(EXERCISE MATERIAL Opens)

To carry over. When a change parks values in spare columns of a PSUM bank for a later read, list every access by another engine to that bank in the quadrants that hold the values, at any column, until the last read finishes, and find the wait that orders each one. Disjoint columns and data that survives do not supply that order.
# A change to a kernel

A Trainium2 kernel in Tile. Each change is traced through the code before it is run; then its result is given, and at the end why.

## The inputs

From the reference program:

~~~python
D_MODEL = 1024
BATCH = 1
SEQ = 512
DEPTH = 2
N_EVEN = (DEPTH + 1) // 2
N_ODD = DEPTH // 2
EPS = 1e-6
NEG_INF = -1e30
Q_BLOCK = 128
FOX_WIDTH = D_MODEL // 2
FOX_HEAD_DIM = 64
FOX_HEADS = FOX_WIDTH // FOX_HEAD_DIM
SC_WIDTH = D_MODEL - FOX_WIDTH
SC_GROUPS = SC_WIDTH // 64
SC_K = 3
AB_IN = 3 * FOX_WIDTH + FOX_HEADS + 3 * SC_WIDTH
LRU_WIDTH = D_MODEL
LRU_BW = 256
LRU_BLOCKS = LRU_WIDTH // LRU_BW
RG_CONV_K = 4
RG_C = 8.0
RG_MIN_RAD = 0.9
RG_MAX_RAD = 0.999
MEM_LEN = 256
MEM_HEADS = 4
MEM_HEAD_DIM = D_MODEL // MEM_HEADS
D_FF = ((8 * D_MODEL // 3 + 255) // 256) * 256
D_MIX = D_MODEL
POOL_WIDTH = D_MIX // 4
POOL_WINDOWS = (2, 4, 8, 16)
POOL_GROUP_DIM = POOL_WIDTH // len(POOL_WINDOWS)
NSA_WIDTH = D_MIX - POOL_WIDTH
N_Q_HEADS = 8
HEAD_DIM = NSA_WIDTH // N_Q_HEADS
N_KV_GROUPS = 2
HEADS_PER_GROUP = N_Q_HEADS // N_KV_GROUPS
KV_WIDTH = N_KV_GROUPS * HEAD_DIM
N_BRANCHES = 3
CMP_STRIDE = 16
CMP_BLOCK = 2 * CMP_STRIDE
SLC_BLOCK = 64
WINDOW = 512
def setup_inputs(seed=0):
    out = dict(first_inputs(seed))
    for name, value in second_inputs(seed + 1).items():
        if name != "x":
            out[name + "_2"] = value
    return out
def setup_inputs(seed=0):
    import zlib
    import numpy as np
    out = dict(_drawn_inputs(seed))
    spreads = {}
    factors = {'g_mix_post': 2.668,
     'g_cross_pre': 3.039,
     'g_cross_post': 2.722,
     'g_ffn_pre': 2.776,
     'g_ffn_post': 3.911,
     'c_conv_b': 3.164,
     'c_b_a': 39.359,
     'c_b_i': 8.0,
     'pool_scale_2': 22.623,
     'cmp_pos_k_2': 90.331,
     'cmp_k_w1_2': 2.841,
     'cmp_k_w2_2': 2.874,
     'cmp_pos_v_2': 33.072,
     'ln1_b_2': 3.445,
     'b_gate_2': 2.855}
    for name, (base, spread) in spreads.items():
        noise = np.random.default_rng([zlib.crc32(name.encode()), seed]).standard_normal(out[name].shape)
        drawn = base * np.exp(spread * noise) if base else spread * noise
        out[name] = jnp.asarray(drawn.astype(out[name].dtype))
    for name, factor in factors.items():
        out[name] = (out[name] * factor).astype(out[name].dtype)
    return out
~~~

(EXERCISE MATERIAL Closes)
(EXERCISE MATERIAL Opens)

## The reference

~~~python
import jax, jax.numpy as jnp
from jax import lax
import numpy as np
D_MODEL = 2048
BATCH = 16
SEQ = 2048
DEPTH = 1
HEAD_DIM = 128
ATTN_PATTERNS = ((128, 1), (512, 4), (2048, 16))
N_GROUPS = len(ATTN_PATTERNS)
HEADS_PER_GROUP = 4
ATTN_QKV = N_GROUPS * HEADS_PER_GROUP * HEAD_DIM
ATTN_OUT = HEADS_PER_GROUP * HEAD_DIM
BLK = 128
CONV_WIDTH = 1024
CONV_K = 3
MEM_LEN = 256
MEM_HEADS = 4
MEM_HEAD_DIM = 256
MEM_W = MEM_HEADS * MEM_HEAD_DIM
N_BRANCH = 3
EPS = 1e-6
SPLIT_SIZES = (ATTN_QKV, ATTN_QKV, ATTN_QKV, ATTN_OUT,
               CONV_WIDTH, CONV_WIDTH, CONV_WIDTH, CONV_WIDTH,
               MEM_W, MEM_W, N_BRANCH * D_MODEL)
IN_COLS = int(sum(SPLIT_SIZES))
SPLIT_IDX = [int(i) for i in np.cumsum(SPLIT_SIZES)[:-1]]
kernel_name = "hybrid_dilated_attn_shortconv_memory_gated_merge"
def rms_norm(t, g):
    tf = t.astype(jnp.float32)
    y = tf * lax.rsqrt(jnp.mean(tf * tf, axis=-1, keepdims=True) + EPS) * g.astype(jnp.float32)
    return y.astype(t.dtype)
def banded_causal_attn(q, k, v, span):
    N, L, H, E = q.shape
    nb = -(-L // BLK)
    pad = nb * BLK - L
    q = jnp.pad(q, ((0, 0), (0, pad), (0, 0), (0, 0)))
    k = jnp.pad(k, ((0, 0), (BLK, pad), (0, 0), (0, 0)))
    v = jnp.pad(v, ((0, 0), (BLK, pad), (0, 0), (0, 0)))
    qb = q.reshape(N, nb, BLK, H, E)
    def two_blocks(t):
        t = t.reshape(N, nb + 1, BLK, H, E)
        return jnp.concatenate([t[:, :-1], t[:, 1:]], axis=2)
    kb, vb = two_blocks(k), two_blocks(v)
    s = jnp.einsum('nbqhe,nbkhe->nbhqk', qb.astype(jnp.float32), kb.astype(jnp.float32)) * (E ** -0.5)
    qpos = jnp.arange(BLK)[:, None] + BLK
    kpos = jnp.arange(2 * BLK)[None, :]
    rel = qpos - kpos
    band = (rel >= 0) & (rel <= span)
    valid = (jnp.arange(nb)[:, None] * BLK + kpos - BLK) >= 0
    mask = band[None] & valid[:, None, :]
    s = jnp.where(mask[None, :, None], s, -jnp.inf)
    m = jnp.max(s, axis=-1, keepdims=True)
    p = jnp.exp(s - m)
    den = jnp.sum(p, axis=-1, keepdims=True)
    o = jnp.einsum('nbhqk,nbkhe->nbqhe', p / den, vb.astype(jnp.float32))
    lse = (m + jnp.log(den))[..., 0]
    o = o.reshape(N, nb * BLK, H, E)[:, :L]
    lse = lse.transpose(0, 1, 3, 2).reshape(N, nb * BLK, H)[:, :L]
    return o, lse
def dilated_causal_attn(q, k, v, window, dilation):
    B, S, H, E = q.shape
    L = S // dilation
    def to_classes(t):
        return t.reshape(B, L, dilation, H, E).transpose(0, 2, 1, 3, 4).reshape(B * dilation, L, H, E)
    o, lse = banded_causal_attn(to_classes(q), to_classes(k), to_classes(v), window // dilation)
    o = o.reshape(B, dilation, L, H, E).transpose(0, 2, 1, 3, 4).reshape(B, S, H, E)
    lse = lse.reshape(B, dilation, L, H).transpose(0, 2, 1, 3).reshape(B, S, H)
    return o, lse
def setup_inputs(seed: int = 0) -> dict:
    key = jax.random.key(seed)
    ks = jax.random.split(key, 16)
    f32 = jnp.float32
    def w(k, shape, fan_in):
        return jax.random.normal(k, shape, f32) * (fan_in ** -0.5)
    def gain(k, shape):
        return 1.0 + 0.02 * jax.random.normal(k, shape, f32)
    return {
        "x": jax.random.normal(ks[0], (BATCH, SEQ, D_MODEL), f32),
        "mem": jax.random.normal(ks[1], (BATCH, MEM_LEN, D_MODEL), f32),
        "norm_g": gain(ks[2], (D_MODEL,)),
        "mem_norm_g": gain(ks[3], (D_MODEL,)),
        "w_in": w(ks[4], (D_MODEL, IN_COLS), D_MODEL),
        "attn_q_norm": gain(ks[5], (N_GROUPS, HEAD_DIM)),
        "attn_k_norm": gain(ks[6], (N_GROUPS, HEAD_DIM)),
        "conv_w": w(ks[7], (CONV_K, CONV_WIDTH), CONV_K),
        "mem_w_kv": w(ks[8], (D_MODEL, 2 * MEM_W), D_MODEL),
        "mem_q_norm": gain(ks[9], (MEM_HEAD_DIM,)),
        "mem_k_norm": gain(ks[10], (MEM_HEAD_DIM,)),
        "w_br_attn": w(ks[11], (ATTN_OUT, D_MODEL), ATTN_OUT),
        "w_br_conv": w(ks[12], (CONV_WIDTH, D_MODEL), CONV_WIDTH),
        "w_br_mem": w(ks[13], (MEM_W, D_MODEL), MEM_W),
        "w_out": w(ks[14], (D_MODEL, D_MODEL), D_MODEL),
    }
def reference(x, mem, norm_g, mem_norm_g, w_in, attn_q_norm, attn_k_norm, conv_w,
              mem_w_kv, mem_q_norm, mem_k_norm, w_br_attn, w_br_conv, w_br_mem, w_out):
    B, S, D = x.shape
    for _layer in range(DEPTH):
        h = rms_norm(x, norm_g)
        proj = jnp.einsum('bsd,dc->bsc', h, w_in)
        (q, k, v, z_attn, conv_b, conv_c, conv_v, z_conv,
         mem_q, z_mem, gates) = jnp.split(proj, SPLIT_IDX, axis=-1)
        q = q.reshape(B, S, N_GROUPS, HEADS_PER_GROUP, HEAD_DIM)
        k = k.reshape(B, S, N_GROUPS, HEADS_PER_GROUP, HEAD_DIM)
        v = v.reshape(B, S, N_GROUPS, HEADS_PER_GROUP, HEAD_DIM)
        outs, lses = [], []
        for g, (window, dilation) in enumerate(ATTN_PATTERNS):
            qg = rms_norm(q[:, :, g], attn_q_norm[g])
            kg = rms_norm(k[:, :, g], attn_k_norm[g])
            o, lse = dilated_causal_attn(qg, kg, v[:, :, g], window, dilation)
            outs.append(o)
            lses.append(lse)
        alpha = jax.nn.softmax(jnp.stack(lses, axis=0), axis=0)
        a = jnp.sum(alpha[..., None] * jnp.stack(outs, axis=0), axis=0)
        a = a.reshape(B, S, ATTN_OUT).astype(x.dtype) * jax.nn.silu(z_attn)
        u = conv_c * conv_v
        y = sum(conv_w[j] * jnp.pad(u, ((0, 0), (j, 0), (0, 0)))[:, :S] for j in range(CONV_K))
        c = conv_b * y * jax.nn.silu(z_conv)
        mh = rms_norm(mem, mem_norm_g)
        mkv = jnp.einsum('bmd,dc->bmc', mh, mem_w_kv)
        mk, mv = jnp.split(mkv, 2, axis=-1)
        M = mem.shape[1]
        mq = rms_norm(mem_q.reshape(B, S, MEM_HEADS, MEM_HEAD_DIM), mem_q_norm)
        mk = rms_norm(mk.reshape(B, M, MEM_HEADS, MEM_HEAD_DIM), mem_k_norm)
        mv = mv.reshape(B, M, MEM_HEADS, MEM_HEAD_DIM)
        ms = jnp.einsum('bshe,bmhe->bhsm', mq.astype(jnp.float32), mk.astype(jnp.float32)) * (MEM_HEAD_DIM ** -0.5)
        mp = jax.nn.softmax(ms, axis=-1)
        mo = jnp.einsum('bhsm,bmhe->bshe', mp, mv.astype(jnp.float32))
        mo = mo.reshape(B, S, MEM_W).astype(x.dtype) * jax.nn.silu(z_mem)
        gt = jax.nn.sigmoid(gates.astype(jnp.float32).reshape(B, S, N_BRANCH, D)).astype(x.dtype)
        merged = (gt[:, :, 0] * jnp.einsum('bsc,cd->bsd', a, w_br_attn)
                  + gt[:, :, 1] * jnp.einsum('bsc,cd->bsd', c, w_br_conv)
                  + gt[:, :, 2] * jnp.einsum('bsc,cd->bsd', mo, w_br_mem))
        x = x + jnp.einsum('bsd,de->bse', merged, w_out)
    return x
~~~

(EXERCISE MATERIAL Closes)

- **TASK**: For the word "astype", find every line in the data that holds it and copy that line.

- **PROBLEM SOLUTION**:
        out[name] = jnp.asarray(drawn.astype(out[name].dtype))
        out[name] = (out[name] * factor).astype(out[name].dtype)
    tf = t.astype(jnp.float32)
    y = tf * lax.rsqrt(jnp.mean(tf * tf, axis=-1, keepdims=True) + EPS) * g.astype(jnp.float32)
    return y.astype(t.dtype)
    s = jnp.einsum('nbqhe,nbkhe->nbhqk', qb.astype(jnp.float32), kb.astype(jnp.float32)) * (E ** -0.5)
    o = jnp.einsum('nbhqk,nbkhe->nbqhe', p / den, vb.astype(jnp.float32))
        a = a.reshape(B, S, ATTN_OUT).astype(x.dtype) * jax.nn.silu(z_attn)
        ms = jnp.einsum('bshe,bmhe->bhsm', mq.astype(jnp.float32), mk.astype(jnp.float32)) * (MEM_HEAD_DIM ** -0.5)
        mo = jnp.einsum('bhsm,bmhe->bshe', mp, mv.astype(jnp.float32))
        mo = mo.reshape(B, S, MEM_W).astype(x.dtype) * jax.nn.silu(z_mem)
        gt = jax.nn.sigmoid(gates.astype(jnp.float32).reshape(B, S, N_BRANCH, D)).astype(x.dtype)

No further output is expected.